● WHAT THE TASK REQUIRES
Starting at the line below holding "D_MODEL = 1024" and stopping at the line holding "CROSS_HEADS = 4", print every line exactly, both ends included, and leave the rest out.

^^^^^^^^

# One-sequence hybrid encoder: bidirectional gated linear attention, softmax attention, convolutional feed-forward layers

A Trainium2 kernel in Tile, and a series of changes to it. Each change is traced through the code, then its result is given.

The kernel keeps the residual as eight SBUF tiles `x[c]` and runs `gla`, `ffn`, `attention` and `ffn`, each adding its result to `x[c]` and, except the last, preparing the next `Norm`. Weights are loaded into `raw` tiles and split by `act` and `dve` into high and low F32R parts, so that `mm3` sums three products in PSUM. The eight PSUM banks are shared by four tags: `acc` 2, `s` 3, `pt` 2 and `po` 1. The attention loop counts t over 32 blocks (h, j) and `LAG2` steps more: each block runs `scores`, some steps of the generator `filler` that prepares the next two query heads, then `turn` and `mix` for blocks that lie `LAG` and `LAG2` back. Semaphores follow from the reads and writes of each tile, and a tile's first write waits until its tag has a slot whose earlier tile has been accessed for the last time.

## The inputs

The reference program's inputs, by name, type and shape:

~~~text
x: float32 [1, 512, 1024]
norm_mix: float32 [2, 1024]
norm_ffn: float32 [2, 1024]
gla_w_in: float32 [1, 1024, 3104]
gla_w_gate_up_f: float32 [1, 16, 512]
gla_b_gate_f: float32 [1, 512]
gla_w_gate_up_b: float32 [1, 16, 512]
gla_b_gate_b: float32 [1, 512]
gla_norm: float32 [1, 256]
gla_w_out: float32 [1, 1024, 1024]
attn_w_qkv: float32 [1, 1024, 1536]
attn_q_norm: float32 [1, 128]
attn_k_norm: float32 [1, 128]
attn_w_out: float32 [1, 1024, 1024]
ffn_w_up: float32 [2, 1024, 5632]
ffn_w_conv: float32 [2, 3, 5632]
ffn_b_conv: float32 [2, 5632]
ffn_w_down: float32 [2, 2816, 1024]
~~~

^^^^^^^^

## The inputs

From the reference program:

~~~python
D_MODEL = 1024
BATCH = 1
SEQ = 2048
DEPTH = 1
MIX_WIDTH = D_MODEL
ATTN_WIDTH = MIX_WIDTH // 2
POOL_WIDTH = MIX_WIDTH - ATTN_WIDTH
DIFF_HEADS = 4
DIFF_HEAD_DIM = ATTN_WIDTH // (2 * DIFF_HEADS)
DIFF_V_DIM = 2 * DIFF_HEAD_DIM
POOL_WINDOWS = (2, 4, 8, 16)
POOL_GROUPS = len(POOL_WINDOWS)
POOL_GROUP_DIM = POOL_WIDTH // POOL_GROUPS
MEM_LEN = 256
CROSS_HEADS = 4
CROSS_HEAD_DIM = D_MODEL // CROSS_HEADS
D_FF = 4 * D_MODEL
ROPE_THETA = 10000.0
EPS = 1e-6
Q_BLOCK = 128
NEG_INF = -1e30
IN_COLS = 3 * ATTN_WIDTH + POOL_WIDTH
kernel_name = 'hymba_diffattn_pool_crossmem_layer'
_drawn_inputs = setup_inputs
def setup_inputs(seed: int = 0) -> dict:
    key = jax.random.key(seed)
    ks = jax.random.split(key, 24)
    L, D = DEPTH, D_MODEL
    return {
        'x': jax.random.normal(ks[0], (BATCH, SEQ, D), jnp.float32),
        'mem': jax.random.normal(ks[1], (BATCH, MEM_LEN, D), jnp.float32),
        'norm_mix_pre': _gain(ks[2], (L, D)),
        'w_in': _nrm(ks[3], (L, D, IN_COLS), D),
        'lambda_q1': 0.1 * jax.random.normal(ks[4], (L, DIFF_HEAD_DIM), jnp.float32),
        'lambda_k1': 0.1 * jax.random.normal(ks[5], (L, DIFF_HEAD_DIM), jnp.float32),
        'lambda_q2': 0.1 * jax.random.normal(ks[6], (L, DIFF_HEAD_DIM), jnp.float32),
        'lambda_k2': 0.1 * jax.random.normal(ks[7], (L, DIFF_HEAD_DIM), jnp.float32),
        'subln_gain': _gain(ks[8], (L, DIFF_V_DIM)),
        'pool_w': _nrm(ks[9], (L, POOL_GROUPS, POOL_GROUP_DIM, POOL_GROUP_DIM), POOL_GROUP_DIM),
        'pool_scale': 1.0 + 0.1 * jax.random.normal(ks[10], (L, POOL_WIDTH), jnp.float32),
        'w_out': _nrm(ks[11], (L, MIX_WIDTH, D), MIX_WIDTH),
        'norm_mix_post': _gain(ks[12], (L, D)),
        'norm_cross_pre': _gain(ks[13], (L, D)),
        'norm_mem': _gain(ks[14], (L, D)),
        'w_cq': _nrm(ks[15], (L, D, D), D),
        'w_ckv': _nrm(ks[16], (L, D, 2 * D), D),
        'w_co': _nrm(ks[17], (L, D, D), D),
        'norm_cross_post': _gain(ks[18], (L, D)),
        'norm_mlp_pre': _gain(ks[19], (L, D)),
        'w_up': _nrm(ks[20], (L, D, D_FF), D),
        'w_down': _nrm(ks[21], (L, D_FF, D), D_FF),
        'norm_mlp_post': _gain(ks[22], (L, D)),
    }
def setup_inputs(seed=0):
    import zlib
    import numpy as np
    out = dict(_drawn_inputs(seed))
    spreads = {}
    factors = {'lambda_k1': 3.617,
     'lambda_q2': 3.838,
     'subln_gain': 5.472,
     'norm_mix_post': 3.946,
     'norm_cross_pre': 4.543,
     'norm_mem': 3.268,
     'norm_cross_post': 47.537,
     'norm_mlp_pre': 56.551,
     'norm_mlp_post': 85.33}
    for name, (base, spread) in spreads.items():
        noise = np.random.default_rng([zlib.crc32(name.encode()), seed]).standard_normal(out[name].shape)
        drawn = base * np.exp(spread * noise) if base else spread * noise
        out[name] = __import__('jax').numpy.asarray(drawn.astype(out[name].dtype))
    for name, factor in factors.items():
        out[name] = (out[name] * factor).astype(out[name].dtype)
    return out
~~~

^^^^^^^^

● WRITTEN ANSWER
D_MODEL = 1024
BATCH = 1
SEQ = 2048
DEPTH = 1
MIX_WIDTH = D_MODEL
ATTN_WIDTH = MIX_WIDTH // 2
POOL_WIDTH = MIX_WIDTH - ATTN_WIDTH
DIFF_HEADS = 4
DIFF_HEAD_DIM = ATTN_WIDTH // (2 * DIFF_HEADS)
DIFF_V_DIM = 2 * DIFF_HEAD_DIM
POOL_WINDOWS = (2, 4, 8, 16)
POOL_GROUPS = len(POOL_WINDOWS)
POOL_GROUP_DIM = POOL_WIDTH // POOL_GROUPS
MEM_LEN = 256
CROSS_HEADS = 4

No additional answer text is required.